▶ _Instructions to follow_
Each line below is to be set down again exactly.

Items from a data source:
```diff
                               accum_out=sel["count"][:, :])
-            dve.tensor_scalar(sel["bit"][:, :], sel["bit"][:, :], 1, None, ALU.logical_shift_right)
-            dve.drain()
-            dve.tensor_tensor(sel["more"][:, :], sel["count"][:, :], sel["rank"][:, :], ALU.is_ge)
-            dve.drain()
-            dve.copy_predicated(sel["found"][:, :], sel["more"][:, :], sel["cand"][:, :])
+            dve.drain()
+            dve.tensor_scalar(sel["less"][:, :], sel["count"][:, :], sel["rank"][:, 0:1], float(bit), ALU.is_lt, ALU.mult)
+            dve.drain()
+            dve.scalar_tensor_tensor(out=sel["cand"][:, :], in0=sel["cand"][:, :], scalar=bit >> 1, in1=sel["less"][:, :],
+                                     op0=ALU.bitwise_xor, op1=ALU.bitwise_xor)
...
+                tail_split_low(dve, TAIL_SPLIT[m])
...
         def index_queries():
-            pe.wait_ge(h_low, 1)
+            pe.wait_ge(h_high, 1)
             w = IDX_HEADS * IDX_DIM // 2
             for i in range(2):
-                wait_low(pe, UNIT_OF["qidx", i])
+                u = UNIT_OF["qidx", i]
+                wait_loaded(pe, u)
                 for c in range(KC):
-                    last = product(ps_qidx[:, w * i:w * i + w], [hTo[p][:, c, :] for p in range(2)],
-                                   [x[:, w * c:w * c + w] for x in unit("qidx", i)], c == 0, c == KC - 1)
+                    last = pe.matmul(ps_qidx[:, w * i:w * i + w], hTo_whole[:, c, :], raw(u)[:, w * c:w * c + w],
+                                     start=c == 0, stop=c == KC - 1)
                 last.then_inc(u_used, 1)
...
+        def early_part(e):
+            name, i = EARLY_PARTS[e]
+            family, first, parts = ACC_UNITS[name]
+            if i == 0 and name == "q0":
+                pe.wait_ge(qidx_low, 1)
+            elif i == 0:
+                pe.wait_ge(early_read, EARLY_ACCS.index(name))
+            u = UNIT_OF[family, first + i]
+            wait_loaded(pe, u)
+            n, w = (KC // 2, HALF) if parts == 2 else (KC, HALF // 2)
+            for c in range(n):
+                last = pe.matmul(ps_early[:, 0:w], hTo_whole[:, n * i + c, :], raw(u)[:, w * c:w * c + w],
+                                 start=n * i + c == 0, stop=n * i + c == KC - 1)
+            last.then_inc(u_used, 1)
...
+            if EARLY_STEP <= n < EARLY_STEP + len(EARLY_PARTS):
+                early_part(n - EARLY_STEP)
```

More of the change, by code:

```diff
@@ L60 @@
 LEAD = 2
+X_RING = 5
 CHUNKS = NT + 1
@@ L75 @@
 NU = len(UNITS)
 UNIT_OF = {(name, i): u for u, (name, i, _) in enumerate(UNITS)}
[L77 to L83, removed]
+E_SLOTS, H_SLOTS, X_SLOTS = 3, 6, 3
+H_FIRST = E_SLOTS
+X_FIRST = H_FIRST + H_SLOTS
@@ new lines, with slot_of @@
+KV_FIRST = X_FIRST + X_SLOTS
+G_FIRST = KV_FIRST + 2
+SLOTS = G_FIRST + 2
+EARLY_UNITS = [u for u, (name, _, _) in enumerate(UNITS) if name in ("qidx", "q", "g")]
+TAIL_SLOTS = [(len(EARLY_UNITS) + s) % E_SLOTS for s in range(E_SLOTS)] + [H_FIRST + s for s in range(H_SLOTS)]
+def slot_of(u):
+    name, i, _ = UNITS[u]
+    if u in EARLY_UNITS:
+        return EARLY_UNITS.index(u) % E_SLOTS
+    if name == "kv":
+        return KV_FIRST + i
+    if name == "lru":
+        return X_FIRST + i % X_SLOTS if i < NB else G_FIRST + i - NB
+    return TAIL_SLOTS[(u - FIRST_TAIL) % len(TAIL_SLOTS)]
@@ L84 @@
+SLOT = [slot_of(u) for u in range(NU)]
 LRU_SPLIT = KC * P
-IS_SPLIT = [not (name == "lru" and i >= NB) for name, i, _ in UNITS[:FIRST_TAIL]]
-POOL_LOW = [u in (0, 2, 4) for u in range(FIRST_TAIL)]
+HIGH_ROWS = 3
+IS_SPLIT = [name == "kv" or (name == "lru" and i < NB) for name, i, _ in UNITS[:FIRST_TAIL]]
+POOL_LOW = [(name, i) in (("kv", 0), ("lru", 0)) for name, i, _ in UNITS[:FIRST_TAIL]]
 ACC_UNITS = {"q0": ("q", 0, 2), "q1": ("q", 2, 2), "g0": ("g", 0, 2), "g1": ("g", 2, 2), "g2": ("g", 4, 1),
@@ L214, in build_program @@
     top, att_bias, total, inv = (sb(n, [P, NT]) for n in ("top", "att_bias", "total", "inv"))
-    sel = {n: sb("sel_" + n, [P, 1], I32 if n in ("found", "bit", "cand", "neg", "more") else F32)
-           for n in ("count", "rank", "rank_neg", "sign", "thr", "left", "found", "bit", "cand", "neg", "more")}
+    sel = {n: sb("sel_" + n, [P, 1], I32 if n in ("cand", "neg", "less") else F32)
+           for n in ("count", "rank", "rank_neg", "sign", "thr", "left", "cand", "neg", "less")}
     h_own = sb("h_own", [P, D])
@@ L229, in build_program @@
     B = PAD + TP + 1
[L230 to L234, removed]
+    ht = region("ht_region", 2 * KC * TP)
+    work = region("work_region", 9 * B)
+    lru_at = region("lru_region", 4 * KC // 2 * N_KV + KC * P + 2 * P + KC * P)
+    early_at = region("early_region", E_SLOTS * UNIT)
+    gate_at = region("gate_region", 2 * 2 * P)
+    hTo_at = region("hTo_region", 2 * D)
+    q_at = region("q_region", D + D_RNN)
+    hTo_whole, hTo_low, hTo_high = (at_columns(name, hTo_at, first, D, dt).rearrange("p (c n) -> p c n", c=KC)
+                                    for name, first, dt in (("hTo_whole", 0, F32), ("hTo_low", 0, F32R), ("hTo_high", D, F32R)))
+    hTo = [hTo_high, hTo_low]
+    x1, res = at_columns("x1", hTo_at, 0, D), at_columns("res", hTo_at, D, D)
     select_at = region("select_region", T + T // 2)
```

▶ _Answer to this task_
```diff
                               accum_out=sel["count"][:, :])
-            dve.tensor_scalar(sel["bit"][:, :], sel["bit"][:, :], 1, None, ALU.logical_shift_right)
-            dve.drain()
-            dve.tensor_tensor(sel["more"][:, :], sel["count"][:, :], sel["rank"][:, :], ALU.is_ge)
-            dve.drain()
-            dve.copy_predicated(sel["found"][:, :], sel["more"][:, :], sel["cand"][:, :])
+            dve.drain()
+            dve.tensor_scalar(sel["less"][:, :], sel["count"][:, :], sel["rank"][:, 0:1], float(bit), ALU.is_lt, ALU.mult)
+            dve.drain()
+            dve.scalar_tensor_tensor(out=sel["cand"][:, :], in0=sel["cand"][:, :], scalar=bit >> 1, in1=sel["less"][:, :],
+                                     op0=ALU.bitwise_xor, op1=ALU.bitwise_xor)
...
+                tail_split_low(dve, TAIL_SPLIT[m])
...
         def index_queries():
-            pe.wait_ge(h_low, 1)
+            pe.wait_ge(h_high, 1)
             w = IDX_HEADS * IDX_DIM // 2
             for i in range(2):
-                wait_low(pe, UNIT_OF["qidx", i])
+                u = UNIT_OF["qidx", i]
+                wait_loaded(pe, u)
                 for c in range(KC):
-                    last = product(ps_qidx[:, w * i:w * i + w], [hTo[p][:, c, :] for p in range(2)],
-                                   [x[:, w * c:w * c + w] for x in unit("qidx", i)], c == 0, c == KC - 1)
+                    last = pe.matmul(ps_qidx[:, w * i:w * i + w], hTo_whole[:, c, :], raw(u)[:, w * c:w * c + w],
+                                     start=c == 0, stop=c == KC - 1)
                 last.then_inc(u_used, 1)
...
+        def early_part(e):
+            name, i = EARLY_PARTS[e]
+            family, first, parts = ACC_UNITS[name]
+            if i == 0 and name == "q0":
+                pe.wait_ge(qidx_low, 1)
+            elif i == 0:
+                pe.wait_ge(early_read, EARLY_ACCS.index(name))
+            u = UNIT_OF[family, first + i]
+            wait_loaded(pe, u)
+            n, w = (KC // 2, HALF) if parts == 2 else (KC, HALF // 2)
+            for c in range(n):
+                last = pe.matmul(ps_early[:, 0:w], hTo_whole[:, n * i + c, :], raw(u)[:, w * c:w * c + w],
+                                 start=n * i + c == 0, stop=n * i + c == KC - 1)
+            last.then_inc(u_used, 1)
...
+            if EARLY_STEP <= n < EARLY_STEP + len(EARLY_PARTS):
+                early_part(n - EARLY_STEP)
```

More of the change, by code:

```diff
@@ L60 @@
 LEAD = 2
+X_RING = 5
 CHUNKS = NT + 1
@@ L75 @@
 NU = len(UNITS)
 UNIT_OF = {(name, i): u for u, (name, i, _) in enumerate(UNITS)}
[L77 to L83, removed]
+E_SLOTS, H_SLOTS, X_SLOTS = 3, 6, 3
+H_FIRST = E_SLOTS
+X_FIRST = H_FIRST + H_SLOTS
@@ new lines, with slot_of @@
+KV_FIRST = X_FIRST + X_SLOTS
+G_FIRST = KV_FIRST + 2
+SLOTS = G_FIRST + 2
+EARLY_UNITS = [u for u, (name, _, _) in enumerate(UNITS) if name in ("qidx", "q", "g")]
+TAIL_SLOTS = [(len(EARLY_UNITS) + s) % E_SLOTS for s in range(E_SLOTS)] + [H_FIRST + s for s in range(H_SLOTS)]
+def slot_of(u):
+    name, i, _ = UNITS[u]
+    if u in EARLY_UNITS:
+        return EARLY_UNITS.index(u) % E_SLOTS
+    if name == "kv":
+        return KV_FIRST + i
+    if name == "lru":
+        return X_FIRST + i % X_SLOTS if i < NB else G_FIRST + i - NB
+    return TAIL_SLOTS[(u - FIRST_TAIL) % len(TAIL_SLOTS)]
@@ L84 @@
+SLOT = [slot_of(u) for u in range(NU)]
 LRU_SPLIT = KC * P
-IS_SPLIT = [not (name == "lru" and i >= NB) for name, i, _ in UNITS[:FIRST_TAIL]]
-POOL_LOW = [u in (0, 2, 4) for u in range(FIRST_TAIL)]
+HIGH_ROWS = 3
+IS_SPLIT = [name == "kv" or (name == "lru" and i < NB) for name, i, _ in UNITS[:FIRST_TAIL]]
+POOL_LOW = [(name, i) in (("kv", 0), ("lru", 0)) for name, i, _ in UNITS[:FIRST_TAIL]]
 ACC_UNITS = {"q0": ("q", 0, 2), "q1": ("q", 2, 2), "g0": ("g", 0, 2), "g1": ("g", 2, 2), "g2": ("g", 4, 1),
@@ L214, in build_program @@
     top, att_bias, total, inv = (sb(n, [P, NT]) for n in ("top", "att_bias", "total", "inv"))
-    sel = {n: sb("sel_" + n, [P, 1], I32 if n in ("found", "bit", "cand", "neg", "more") else F32)
-           for n in ("count", "rank", "rank_neg", "sign", "thr", "left", "found", "bit", "cand", "neg", "more")}
+    sel = {n: sb("sel_" + n, [P, 1], I32 if n in ("cand", "neg", "less") else F32)
+           for n in ("count", "rank", "rank_neg", "sign", "thr", "left", "cand", "neg", "less")}
     h_own = sb("h_own", [P, D])
@@ L229, in build_program @@
     B = PAD + TP + 1
[L230 to L234, removed]
+    ht = region("ht_region", 2 * KC * TP)
+    work = region("work_region", 9 * B)
+    lru_at = region("lru_region", 4 * KC // 2 * N_KV + KC * P + 2 * P + KC * P)
+    early_at = region("early_region", E_SLOTS * UNIT)
+    gate_at = region("gate_region", 2 * 2 * P)
+    hTo_at = region("hTo_region", 2 * D)
+    q_at = region("q_region", D + D_RNN)
+    hTo_whole, hTo_low, hTo_high = (at_columns(name, hTo_at, first, D, dt).rearrange("p (c n) -> p c n", c=KC)
+                                    for name, first, dt in (("hTo_whole", 0, F32), ("hTo_low", 0, F32R), ("hTo_high", D, F32R)))
+    hTo = [hTo_high, hTo_low]
+    x1, res = at_columns("x1", hTo_at, 0, D), at_columns("res", hTo_at, D, D)
     select_at = region("select_region", T + T // 2)
```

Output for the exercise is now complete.